(Stored data)
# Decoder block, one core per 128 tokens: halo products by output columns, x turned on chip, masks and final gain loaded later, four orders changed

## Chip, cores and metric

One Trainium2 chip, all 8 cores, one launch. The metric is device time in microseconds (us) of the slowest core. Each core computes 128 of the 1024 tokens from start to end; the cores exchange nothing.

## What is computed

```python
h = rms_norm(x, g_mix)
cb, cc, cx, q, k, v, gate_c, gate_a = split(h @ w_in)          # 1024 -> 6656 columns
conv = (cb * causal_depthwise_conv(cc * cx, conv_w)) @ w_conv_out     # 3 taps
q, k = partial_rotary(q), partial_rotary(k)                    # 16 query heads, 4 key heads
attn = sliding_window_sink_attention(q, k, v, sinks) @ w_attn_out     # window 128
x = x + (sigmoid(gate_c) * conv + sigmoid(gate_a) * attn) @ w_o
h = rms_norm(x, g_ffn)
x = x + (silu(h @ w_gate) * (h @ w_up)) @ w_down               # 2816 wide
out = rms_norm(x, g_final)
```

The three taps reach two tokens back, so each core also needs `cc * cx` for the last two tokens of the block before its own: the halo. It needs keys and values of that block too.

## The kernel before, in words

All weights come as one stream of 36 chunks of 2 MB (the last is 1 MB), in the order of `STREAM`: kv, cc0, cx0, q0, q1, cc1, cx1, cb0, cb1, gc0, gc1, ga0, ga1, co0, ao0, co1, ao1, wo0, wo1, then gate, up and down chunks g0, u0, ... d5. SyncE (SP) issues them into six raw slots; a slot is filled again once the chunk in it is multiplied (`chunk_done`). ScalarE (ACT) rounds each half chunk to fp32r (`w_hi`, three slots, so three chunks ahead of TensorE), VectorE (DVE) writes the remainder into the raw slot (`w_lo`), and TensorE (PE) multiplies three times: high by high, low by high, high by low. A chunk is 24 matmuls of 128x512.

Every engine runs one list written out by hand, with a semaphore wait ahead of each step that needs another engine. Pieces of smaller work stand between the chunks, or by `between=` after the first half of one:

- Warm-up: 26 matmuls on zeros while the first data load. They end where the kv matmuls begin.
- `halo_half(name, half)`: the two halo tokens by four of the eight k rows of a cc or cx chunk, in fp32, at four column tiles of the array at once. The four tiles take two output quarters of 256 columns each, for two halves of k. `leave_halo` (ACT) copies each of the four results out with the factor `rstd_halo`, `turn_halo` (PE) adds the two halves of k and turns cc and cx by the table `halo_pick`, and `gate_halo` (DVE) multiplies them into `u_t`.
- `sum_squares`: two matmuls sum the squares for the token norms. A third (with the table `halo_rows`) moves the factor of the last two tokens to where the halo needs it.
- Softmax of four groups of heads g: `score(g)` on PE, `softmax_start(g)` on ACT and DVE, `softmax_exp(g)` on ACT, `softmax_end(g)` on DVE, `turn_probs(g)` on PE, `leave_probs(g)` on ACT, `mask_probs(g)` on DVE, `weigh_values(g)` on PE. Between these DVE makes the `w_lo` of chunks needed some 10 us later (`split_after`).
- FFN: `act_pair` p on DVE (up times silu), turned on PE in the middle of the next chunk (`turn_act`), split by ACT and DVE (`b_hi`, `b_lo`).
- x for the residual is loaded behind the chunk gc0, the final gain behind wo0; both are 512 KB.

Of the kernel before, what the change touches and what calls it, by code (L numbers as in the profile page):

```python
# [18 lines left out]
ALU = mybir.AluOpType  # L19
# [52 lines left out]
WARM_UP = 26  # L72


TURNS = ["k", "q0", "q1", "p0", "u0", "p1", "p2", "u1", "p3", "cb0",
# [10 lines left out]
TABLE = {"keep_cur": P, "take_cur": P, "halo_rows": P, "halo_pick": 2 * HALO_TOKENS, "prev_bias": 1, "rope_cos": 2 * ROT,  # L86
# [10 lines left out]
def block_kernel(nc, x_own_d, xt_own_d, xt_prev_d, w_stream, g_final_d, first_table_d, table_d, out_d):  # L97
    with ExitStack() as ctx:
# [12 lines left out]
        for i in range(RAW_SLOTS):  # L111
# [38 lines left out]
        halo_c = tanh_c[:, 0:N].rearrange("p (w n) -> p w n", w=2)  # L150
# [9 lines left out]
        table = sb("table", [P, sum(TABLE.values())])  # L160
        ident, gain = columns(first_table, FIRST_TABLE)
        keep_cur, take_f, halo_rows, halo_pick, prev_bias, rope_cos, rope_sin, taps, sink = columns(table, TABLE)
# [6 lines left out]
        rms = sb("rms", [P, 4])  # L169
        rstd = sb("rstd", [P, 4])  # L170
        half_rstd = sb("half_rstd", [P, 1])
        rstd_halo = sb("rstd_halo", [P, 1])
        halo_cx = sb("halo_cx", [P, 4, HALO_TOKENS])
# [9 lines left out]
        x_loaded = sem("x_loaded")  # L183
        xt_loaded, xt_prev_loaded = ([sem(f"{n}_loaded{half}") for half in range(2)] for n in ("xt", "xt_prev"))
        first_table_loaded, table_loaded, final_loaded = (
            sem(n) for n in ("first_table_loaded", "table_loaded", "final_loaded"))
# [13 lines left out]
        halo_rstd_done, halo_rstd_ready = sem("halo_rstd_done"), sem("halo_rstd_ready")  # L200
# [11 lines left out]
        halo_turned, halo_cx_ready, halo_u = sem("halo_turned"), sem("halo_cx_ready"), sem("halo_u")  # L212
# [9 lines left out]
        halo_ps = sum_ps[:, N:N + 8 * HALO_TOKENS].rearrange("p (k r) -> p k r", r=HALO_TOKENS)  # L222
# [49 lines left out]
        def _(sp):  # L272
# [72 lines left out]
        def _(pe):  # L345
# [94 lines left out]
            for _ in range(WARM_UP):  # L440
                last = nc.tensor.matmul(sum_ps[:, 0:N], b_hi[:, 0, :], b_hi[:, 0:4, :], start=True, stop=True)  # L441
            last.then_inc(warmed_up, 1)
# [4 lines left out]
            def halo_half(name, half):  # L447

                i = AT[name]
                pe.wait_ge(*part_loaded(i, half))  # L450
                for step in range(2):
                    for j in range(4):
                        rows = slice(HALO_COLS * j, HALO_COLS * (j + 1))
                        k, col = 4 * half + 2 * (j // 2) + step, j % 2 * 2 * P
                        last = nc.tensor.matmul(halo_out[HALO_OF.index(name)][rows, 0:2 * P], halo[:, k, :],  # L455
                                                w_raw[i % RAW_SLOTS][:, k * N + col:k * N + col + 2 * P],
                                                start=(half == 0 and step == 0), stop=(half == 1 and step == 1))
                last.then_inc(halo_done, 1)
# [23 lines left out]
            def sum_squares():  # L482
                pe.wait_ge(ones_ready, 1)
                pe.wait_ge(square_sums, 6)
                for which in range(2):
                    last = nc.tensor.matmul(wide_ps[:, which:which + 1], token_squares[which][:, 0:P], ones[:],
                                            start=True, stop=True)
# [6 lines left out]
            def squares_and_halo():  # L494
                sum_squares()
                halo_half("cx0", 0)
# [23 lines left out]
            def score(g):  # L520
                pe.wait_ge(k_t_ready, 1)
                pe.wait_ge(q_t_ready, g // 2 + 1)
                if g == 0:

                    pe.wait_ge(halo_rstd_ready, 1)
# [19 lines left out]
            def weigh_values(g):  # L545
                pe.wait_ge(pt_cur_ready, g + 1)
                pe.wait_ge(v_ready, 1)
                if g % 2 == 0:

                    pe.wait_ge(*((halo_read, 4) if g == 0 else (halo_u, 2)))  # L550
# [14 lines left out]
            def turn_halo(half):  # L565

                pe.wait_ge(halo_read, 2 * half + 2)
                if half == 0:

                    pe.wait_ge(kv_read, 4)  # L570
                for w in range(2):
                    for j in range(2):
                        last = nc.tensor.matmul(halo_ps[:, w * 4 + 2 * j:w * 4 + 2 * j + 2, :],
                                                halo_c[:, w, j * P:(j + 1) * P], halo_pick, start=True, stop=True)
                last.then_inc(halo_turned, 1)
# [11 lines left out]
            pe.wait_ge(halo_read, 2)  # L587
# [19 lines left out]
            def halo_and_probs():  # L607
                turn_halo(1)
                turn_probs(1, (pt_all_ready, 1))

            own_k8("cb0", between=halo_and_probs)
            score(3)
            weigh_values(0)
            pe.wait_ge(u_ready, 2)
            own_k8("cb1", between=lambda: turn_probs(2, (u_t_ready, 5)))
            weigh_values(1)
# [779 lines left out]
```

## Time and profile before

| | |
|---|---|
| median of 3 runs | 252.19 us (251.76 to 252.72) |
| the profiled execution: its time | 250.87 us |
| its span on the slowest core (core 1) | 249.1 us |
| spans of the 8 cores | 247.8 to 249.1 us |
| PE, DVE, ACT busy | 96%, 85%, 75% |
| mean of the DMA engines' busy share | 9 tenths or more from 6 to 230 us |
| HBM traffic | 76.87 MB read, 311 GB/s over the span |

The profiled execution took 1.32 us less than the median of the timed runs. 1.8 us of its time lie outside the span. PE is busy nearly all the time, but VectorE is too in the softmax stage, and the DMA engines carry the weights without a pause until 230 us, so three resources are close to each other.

---

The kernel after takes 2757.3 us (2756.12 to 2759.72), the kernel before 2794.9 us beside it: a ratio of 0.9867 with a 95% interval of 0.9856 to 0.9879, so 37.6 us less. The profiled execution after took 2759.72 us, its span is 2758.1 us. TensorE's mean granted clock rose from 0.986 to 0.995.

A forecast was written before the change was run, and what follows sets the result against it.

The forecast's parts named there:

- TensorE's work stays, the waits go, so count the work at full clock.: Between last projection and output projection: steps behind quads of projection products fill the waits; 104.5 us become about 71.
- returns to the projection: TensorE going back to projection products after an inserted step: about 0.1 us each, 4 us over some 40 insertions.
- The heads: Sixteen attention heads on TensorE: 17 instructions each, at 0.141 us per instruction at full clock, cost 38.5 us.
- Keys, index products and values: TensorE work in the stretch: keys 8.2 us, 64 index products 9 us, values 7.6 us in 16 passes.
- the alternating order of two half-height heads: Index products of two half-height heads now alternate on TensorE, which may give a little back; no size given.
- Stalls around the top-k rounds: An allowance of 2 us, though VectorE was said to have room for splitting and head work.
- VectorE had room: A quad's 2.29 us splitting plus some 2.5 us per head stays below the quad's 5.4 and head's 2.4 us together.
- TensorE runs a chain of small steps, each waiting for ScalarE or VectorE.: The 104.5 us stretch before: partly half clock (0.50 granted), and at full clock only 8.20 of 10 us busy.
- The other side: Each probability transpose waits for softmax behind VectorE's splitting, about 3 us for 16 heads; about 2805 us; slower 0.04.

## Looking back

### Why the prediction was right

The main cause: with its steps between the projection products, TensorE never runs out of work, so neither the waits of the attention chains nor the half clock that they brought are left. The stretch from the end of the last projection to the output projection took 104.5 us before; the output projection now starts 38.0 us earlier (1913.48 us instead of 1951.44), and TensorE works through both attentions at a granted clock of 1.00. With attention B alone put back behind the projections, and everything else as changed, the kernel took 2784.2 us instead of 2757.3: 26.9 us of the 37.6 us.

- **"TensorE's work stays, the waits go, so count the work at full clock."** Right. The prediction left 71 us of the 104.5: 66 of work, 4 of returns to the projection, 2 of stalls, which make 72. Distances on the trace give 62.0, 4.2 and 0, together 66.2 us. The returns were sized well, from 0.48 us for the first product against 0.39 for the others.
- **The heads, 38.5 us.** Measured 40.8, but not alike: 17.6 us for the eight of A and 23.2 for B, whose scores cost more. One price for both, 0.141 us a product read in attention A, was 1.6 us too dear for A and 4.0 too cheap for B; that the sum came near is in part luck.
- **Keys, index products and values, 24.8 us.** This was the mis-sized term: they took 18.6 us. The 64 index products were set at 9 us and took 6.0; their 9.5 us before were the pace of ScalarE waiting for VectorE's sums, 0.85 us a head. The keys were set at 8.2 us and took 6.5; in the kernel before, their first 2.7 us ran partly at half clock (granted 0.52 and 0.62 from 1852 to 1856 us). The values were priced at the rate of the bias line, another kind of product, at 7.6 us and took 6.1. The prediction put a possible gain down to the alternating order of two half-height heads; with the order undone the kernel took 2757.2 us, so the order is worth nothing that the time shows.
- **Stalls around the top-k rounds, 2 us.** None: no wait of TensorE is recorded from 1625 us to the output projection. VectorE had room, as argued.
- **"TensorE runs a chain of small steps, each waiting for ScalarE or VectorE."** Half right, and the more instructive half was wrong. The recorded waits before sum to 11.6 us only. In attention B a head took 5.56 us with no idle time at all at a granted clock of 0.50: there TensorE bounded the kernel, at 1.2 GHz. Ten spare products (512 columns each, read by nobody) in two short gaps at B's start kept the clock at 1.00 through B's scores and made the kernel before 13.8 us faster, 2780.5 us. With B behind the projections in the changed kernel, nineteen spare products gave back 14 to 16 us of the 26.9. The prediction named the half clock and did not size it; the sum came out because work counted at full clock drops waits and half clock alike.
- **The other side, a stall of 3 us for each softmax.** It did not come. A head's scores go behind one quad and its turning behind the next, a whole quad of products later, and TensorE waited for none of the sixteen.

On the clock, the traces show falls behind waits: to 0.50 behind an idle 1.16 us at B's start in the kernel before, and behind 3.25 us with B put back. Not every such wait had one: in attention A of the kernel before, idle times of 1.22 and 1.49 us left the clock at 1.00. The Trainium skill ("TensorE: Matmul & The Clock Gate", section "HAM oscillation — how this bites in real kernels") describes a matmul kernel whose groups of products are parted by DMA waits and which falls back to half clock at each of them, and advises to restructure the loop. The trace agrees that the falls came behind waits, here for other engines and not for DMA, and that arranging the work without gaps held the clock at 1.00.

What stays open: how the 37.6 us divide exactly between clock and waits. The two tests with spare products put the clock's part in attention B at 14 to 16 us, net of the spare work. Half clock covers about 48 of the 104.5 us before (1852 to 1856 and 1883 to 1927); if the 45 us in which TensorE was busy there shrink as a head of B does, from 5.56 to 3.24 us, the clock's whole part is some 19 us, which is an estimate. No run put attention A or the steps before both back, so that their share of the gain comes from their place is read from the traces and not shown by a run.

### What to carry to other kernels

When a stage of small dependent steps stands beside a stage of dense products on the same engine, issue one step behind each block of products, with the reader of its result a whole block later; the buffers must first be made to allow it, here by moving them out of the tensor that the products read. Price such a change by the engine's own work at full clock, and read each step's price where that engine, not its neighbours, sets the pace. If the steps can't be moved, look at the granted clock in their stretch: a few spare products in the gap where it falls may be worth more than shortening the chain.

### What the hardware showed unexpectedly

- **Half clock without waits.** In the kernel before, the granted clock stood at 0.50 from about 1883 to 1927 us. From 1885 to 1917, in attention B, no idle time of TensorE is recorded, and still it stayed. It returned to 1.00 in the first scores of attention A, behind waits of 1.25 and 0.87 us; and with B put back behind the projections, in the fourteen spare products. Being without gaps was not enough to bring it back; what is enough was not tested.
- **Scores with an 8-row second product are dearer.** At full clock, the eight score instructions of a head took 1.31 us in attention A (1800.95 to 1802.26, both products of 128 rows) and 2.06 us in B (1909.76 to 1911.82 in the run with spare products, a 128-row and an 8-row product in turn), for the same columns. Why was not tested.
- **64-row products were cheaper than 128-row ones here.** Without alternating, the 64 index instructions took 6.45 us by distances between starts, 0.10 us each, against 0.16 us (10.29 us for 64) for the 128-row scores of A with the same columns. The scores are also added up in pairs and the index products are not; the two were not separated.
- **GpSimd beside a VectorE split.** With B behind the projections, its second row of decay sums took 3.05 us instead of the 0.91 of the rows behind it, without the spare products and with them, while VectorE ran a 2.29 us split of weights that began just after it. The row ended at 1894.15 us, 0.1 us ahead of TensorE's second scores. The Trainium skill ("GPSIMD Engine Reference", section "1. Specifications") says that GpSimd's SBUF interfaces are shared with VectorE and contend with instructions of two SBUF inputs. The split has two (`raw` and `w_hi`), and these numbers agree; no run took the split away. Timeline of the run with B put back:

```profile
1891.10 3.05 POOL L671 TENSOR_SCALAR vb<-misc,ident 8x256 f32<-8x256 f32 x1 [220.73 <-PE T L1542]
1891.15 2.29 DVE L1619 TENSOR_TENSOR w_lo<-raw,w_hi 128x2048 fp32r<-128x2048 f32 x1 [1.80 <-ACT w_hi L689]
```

◆ EXERCISE BRIEF:
Look above for the line with "- **The other" and the line with "When a stage"; transcribe both and all lines in between, exactly, and nothing else.

◆ YOUR RESPONSE:
- **The other side, a stall of 3 us for each softmax.** It did not come. A head's scores go behind one quad and its turning behind the next, a whole quad of products later, and TensorE waited for none of the sixteen.

On the clock, the traces show falls behind waits: to 0.50 behind an idle 1.16 us at B's start in the kernel before, and behind 3.25 us with B put back. Not every such wait had one: in attention A of the kernel before, idle times of 1.22 and 1.49 us left the clock at 1.00. The Trainium skill ("TensorE: Matmul & The Clock Gate", section "HAM oscillation — how this bites in real kernels") describes a matmul kernel whose groups of products are parted by DMA waits and which falls back to half clock at each of them, and advises to restructure the loop. The trace agrees that the falls came behind waits, here for other engines and not for DMA, and that arranging the work without gaps held the clock at 1.00.

What stays open: how the 37.6 us divide exactly between clock and waits. The two tests with spare products put the clock's part in attention B at 14 to 16 us, net of the spare work. Half clock covers about 48 of the 104.5 us before (1852 to 1856 and 1883 to 1927); if the 45 us in which TensorE was busy there shrink as a head of B does, from 5.56 to 3.24 us, the clock's whole part is some 19 us, which is an estimate. No run put attention A or the steps before both back, so that their share of the gain comes from their place is read from the traces and not shown by a run.

### What to carry to other kernels

When a stage of small dependent steps stands beside a stage of dense products on the same engine, issue one step behind each block of products, with the reader of its result a whole block later; the buffers must first be made to allow it, here by moving them out of the tensor that the products read. Price such a change by the engine's own work at full clock, and read each step's price where that engine, not its neighbours, sets the pace. If the steps can't be moved, look at the granted clock in their stretch: a few spare products in the gap where it falls may be worth more than shortening the chain.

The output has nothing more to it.